(EXERCISE INPUT Opens)
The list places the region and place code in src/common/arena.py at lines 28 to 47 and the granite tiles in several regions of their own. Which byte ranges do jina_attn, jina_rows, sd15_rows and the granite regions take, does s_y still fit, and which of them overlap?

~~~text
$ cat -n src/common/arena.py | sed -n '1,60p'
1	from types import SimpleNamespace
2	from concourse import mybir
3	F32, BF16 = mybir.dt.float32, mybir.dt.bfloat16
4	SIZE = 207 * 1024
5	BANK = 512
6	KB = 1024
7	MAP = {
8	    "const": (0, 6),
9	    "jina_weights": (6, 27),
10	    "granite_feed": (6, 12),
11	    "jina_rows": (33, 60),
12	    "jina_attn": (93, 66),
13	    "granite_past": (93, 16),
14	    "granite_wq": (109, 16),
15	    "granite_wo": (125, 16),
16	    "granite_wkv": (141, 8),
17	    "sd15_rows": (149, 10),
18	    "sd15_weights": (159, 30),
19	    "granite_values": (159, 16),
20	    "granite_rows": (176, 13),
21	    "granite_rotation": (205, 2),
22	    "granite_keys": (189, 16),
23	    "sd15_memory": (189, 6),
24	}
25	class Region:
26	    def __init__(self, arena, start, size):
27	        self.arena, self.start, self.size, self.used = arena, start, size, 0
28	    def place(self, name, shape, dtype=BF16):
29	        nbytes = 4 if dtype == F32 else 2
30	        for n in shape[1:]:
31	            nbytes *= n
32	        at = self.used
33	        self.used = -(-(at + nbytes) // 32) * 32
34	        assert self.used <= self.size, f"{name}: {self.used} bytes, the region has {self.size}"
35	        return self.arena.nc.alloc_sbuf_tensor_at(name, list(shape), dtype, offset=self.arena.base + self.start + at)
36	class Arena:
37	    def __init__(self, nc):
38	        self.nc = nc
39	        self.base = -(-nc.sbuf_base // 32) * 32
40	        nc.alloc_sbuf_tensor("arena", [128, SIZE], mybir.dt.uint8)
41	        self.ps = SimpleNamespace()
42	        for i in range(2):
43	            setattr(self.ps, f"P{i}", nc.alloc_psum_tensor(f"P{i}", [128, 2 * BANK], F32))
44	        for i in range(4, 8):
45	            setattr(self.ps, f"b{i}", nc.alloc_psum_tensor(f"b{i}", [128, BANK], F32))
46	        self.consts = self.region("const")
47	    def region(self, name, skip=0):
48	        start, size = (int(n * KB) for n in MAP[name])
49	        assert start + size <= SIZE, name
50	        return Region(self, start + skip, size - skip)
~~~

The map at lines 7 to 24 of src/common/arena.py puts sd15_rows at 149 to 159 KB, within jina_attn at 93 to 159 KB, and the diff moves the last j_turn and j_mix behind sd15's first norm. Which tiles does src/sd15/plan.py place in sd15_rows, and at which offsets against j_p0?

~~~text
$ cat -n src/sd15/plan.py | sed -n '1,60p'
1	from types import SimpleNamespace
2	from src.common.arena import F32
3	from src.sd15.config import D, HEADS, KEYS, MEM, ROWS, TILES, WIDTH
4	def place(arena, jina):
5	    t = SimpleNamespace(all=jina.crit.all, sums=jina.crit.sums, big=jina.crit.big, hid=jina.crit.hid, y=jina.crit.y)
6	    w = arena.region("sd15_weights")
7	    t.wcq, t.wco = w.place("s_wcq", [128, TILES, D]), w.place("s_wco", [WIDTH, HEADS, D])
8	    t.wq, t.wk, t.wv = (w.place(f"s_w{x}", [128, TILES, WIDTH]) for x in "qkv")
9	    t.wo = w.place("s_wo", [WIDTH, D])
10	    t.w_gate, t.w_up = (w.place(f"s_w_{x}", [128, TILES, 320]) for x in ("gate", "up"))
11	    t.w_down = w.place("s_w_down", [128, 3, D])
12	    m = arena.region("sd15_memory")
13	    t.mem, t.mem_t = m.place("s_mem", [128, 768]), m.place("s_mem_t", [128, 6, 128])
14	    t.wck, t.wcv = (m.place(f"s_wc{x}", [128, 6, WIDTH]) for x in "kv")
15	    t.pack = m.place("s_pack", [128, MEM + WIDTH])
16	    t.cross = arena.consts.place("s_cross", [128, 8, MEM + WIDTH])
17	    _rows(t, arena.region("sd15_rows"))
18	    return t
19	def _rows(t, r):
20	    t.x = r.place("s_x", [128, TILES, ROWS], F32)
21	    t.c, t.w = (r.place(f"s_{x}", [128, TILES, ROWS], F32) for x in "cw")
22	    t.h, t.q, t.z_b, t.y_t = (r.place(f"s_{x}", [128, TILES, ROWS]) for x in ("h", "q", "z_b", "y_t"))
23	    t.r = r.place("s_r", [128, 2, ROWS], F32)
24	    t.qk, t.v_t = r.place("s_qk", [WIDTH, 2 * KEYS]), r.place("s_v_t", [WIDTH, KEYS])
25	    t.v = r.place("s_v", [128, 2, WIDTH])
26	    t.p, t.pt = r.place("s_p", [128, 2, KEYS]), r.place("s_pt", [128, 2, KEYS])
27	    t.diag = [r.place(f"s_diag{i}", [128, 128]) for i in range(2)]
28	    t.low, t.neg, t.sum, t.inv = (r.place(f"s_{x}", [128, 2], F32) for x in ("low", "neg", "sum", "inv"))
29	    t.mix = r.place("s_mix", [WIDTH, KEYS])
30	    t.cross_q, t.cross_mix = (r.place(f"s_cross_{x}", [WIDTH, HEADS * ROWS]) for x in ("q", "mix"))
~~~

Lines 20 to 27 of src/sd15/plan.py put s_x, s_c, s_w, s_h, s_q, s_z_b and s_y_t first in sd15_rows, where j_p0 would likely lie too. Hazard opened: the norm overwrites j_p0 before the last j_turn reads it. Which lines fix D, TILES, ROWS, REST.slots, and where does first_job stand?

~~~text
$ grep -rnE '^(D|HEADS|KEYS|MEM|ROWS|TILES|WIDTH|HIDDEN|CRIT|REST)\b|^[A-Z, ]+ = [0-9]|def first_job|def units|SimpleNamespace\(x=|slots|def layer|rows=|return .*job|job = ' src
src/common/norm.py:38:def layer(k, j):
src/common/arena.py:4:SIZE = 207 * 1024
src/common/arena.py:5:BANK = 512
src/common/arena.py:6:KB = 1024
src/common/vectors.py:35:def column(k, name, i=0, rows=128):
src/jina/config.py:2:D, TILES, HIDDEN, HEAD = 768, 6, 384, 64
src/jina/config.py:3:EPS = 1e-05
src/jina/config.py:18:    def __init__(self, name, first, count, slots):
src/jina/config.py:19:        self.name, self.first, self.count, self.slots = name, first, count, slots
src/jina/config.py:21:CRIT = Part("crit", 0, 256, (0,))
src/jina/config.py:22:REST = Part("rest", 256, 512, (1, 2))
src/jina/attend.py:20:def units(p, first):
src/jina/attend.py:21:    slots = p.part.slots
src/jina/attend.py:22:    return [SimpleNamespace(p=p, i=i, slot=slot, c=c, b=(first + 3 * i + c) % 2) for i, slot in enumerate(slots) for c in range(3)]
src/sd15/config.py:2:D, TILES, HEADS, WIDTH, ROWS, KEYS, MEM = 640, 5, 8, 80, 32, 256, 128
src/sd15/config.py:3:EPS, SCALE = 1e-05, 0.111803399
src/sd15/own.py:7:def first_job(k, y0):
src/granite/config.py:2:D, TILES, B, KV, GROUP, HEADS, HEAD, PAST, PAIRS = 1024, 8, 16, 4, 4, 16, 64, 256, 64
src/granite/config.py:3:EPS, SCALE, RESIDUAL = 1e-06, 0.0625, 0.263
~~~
(EXERCISE INPUT Closes)
Produce the material again exactly as it is shown above.

TASK RESPONSE
The list places the region and place code in src/common/arena.py at lines 28 to 47 and the granite tiles in several regions of their own. Which byte ranges do jina_attn, jina_rows, sd15_rows and the granite regions take, does s_y still fit, and which of them overlap?

~~~text
$ cat -n src/common/arena.py | sed -n '1,60p'
1	from types import SimpleNamespace
2	from concourse import mybir
3	F32, BF16 = mybir.dt.float32, mybir.dt.bfloat16
4	SIZE = 207 * 1024
5	BANK = 512
6	KB = 1024
7	MAP = {
8	    "const": (0, 6),
9	    "jina_weights": (6, 27),
10	    "granite_feed": (6, 12),
11	    "jina_rows": (33, 60),
12	    "jina_attn": (93, 66),
13	    "granite_past": (93, 16),
14	    "granite_wq": (109, 16),
15	    "granite_wo": (125, 16),
16	    "granite_wkv": (141, 8),
17	    "sd15_rows": (149, 10),
18	    "sd15_weights": (159, 30),
19	    "granite_values": (159, 16),
20	    "granite_rows": (176, 13),
21	    "granite_rotation": (205, 2),
22	    "granite_keys": (189, 16),
23	    "sd15_memory": (189, 6),
24	}
25	class Region:
26	    def __init__(self, arena, start, size):
27	        self.arena, self.start, self.size, self.used = arena, start, size, 0
28	    def place(self, name, shape, dtype=BF16):
29	        nbytes = 4 if dtype == F32 else 2
30	        for n in shape[1:]:
31	            nbytes *= n
32	        at = self.used
33	        self.used = -(-(at + nbytes) // 32) * 32
34	        assert self.used <= self.size, f"{name}: {self.used} bytes, the region has {self.size}"
35	        return self.arena.nc.alloc_sbuf_tensor_at(name, list(shape), dtype, offset=self.arena.base + self.start + at)
36	class Arena:
37	    def __init__(self, nc):
38	        self.nc = nc
39	        self.base = -(-nc.sbuf_base // 32) * 32
40	        nc.alloc_sbuf_tensor("arena", [128, SIZE], mybir.dt.uint8)
41	        self.ps = SimpleNamespace()
42	        for i in range(2):
43	            setattr(self.ps, f"P{i}", nc.alloc_psum_tensor(f"P{i}", [128, 2 * BANK], F32))
44	        for i in range(4, 8):
45	            setattr(self.ps, f"b{i}", nc.alloc_psum_tensor(f"b{i}", [128, BANK], F32))
46	        self.consts = self.region("const")
47	    def region(self, name, skip=0):
48	        start, size = (int(n * KB) for n in MAP[name])
49	        assert start + size <= SIZE, name
50	        return Region(self, start + skip, size - skip)
~~~

The map at lines 7 to 24 of src/common/arena.py puts sd15_rows at 149 to 159 KB, within jina_attn at 93 to 159 KB, and the diff moves the last j_turn and j_mix behind sd15's first norm. Which tiles does src/sd15/plan.py place in sd15_rows, and at which offsets against j_p0?

~~~text
$ cat -n src/sd15/plan.py | sed -n '1,60p'
1	from types import SimpleNamespace
2	from src.common.arena import F32
3	from src.sd15.config import D, HEADS, KEYS, MEM, ROWS, TILES, WIDTH
4	def place(arena, jina):
5	    t = SimpleNamespace(all=jina.crit.all, sums=jina.crit.sums, big=jina.crit.big, hid=jina.crit.hid, y=jina.crit.y)
6	    w = arena.region("sd15_weights")
7	    t.wcq, t.wco = w.place("s_wcq", [128, TILES, D]), w.place("s_wco", [WIDTH, HEADS, D])
8	    t.wq, t.wk, t.wv = (w.place(f"s_w{x}", [128, TILES, WIDTH]) for x in "qkv")
9	    t.wo = w.place("s_wo", [WIDTH, D])
10	    t.w_gate, t.w_up = (w.place(f"s_w_{x}", [128, TILES, 320]) for x in ("gate", "up"))
11	    t.w_down = w.place("s_w_down", [128, 3, D])
12	    m = arena.region("sd15_memory")
13	    t.mem, t.mem_t = m.place("s_mem", [128, 768]), m.place("s_mem_t", [128, 6, 128])
14	    t.wck, t.wcv = (m.place(f"s_wc{x}", [128, 6, WIDTH]) for x in "kv")
15	    t.pack = m.place("s_pack", [128, MEM + WIDTH])
16	    t.cross = arena.consts.place("s_cross", [128, 8, MEM + WIDTH])
17	    _rows(t, arena.region("sd15_rows"))
18	    return t
19	def _rows(t, r):
20	    t.x = r.place("s_x", [128, TILES, ROWS], F32)
21	    t.c, t.w = (r.place(f"s_{x}", [128, TILES, ROWS], F32) for x in "cw")
22	    t.h, t.q, t.z_b, t.y_t = (r.place(f"s_{x}", [128, TILES, ROWS]) for x in ("h", "q", "z_b", "y_t"))
23	    t.r = r.place("s_r", [128, 2, ROWS], F32)
24	    t.qk, t.v_t = r.place("s_qk", [WIDTH, 2 * KEYS]), r.place("s_v_t", [WIDTH, KEYS])
25	    t.v = r.place("s_v", [128, 2, WIDTH])
26	    t.p, t.pt = r.place("s_p", [128, 2, KEYS]), r.place("s_pt", [128, 2, KEYS])
27	    t.diag = [r.place(f"s_diag{i}", [128, 128]) for i in range(2)]
28	    t.low, t.neg, t.sum, t.inv = (r.place(f"s_{x}", [128, 2], F32) for x in ("low", "neg", "sum", "inv"))
29	    t.mix = r.place("s_mix", [WIDTH, KEYS])
30	    t.cross_q, t.cross_mix = (r.place(f"s_cross_{x}", [WIDTH, HEADS * ROWS]) for x in ("q", "mix"))
~~~

Lines 20 to 27 of src/sd15/plan.py put s_x, s_c, s_w, s_h, s_q, s_z_b and s_y_t first in sd15_rows, where j_p0 would likely lie too. Hazard opened: the norm overwrites j_p0 before the last j_turn reads it. Which lines fix D, TILES, ROWS, REST.slots, and where does first_job stand?

~~~text
$ grep -rnE '^(D|HEADS|KEYS|MEM|ROWS|TILES|WIDTH|HIDDEN|CRIT|REST)\b|^[A-Z, ]+ = [0-9]|def first_job|def units|SimpleNamespace\(x=|slots|def layer|rows=|return .*job|job = ' src
src/common/norm.py:38:def layer(k, j):
src/common/arena.py:4:SIZE = 207 * 1024
src/common/arena.py:5:BANK = 512
src/common/arena.py:6:KB = 1024
src/common/vectors.py:35:def column(k, name, i=0, rows=128):
src/jina/config.py:2:D, TILES, HIDDEN, HEAD = 768, 6, 384, 64
src/jina/config.py:3:EPS = 1e-05
src/jina/config.py:18:    def __init__(self, name, first, count, slots):
src/jina/config.py:19:        self.name, self.first, self.count, self.slots = name, first, count, slots
src/jina/config.py:21:CRIT = Part("crit", 0, 256, (0,))
src/jina/config.py:22:REST = Part("rest", 256, 512, (1, 2))
src/jina/attend.py:20:def units(p, first):
src/jina/attend.py:21:    slots = p.part.slots
src/jina/attend.py:22:    return [SimpleNamespace(p=p, i=i, slot=slot, c=c, b=(first + 3 * i + c) % 2) for i, slot in enumerate(slots) for c in range(3)]
src/sd15/config.py:2:D, TILES, HEADS, WIDTH, ROWS, KEYS, MEM = 640, 5, 8, 80, 32, 256, 128
src/sd15/config.py:3:EPS, SCALE = 1e-05, 0.111803399
src/sd15/own.py:7:def first_job(k, y0):
src/granite/config.py:2:D, TILES, B, KV, GROUP, HEADS, HEAD, PAST, PAIRS = 1024, 8, 16, 4, 4, 16, 64, 256, 64
src/granite/config.py:3:EPS, SCALE, RESIDUAL = 1e-06, 0.0625, 0.263
~~~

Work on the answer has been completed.